### [EXERCISE DIRECTIONS]
Your task is to copy each line of the material that holds the word "rearrange".

### [DATASET RECORDS]
※ ※ ※

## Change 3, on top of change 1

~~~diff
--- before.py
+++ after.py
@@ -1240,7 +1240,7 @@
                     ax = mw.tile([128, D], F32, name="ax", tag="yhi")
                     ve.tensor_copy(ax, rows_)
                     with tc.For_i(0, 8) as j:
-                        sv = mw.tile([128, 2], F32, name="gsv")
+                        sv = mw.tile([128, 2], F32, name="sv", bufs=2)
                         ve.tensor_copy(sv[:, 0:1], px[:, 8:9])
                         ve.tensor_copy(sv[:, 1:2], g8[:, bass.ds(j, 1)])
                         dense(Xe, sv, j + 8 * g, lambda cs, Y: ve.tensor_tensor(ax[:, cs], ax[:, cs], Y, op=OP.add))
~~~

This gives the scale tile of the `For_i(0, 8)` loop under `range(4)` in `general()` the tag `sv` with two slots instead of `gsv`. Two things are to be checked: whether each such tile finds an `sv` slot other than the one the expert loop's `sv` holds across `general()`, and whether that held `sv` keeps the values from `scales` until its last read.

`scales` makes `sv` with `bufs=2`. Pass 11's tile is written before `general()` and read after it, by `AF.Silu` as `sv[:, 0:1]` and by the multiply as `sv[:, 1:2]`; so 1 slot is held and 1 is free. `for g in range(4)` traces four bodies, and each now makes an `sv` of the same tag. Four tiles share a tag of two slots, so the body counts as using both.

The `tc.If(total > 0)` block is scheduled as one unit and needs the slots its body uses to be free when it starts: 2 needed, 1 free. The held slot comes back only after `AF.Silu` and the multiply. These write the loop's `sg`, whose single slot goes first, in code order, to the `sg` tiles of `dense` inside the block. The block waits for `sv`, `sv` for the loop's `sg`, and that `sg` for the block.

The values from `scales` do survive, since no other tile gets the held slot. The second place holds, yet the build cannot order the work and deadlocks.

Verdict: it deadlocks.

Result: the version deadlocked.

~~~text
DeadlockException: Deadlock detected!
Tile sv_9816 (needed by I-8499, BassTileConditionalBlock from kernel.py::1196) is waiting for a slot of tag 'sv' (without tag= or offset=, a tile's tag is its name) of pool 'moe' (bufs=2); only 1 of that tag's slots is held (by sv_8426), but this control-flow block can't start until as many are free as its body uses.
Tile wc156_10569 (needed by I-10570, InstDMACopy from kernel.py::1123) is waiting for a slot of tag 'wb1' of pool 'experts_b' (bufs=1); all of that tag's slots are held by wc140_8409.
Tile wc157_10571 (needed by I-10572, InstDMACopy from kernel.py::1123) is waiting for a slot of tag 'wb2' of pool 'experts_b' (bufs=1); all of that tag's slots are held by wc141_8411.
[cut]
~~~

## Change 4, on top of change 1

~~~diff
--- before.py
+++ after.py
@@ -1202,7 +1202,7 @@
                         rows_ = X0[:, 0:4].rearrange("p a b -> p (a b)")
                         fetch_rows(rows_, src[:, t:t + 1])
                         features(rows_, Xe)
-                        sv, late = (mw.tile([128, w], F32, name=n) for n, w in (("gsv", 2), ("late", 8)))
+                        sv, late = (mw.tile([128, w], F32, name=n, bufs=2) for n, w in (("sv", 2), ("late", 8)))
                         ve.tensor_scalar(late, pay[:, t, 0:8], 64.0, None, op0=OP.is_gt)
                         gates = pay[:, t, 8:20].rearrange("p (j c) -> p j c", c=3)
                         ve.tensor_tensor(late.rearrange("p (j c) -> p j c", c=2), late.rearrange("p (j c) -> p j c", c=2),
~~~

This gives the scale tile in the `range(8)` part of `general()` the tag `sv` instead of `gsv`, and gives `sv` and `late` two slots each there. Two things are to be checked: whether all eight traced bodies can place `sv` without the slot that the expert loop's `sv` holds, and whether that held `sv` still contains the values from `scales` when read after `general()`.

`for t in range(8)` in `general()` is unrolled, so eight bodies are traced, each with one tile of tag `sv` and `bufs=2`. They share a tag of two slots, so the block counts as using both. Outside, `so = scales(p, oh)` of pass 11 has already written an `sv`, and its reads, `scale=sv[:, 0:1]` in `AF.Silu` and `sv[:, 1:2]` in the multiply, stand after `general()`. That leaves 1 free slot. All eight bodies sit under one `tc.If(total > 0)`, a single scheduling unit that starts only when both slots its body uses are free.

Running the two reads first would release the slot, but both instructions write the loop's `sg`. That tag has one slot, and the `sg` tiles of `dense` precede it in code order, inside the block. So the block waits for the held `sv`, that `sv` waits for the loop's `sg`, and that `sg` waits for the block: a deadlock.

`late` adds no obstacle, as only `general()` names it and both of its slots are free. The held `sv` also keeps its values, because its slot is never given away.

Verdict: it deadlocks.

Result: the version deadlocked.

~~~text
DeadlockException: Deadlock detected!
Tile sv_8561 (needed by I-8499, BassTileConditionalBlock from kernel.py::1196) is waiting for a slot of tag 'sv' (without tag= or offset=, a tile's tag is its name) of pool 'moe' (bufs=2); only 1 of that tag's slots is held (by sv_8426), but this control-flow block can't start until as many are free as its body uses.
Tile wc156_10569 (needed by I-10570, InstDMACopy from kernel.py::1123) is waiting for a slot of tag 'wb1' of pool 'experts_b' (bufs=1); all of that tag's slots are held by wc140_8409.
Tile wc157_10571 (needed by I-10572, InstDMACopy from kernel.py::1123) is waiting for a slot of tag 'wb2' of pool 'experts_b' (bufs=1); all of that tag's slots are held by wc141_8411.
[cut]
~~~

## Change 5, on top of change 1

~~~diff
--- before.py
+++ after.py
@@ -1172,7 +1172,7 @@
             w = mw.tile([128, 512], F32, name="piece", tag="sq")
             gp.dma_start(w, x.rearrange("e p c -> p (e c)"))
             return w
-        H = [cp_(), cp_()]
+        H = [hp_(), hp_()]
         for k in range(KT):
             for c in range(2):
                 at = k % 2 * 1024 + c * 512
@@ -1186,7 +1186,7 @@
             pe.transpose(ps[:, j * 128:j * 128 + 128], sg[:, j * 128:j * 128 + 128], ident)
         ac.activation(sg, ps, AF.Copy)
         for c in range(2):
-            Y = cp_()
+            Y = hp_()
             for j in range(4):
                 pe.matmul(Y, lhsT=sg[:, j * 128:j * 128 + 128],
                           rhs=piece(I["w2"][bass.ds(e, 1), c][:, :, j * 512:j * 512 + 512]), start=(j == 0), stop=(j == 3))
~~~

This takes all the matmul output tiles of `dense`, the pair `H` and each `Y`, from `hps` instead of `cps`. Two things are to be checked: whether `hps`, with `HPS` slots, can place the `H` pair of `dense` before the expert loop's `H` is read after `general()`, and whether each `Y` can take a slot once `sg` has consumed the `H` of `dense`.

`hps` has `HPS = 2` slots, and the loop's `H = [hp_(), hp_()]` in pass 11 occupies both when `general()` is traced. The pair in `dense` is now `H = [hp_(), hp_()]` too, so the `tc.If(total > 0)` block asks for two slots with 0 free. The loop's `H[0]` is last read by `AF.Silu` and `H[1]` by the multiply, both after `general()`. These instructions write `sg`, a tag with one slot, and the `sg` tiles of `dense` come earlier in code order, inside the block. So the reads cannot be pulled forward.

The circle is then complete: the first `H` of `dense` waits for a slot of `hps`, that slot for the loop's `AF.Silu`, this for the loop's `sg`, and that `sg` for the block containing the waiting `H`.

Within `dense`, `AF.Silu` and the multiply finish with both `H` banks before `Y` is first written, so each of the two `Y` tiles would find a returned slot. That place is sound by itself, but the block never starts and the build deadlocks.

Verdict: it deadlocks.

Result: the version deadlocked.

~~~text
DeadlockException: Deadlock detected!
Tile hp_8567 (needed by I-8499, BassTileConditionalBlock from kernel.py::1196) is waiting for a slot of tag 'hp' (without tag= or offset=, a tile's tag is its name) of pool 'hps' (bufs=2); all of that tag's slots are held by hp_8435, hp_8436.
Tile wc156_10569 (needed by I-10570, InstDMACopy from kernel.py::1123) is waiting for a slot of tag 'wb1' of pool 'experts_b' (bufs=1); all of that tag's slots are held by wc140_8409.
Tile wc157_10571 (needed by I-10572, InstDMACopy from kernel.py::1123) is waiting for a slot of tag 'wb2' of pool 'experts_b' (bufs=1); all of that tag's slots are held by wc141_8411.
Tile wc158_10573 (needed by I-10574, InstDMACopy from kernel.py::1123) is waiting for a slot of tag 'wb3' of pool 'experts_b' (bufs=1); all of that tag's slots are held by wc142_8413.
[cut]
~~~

※ ※ ※

### [ANSWER]
                         rows_ = X0[:, 0:4].rearrange("p a b -> p (a b)")
                         gates = pay[:, t, 8:20].rearrange("p (j c) -> p j c", c=3)
                         ve.tensor_tensor(late.rearrange("p (j c) -> p j c", c=2), late.rearrange("p (j c) -> p j c", c=2),
             gp.dma_start(w, x.rearrange("e p c -> p (e c)"))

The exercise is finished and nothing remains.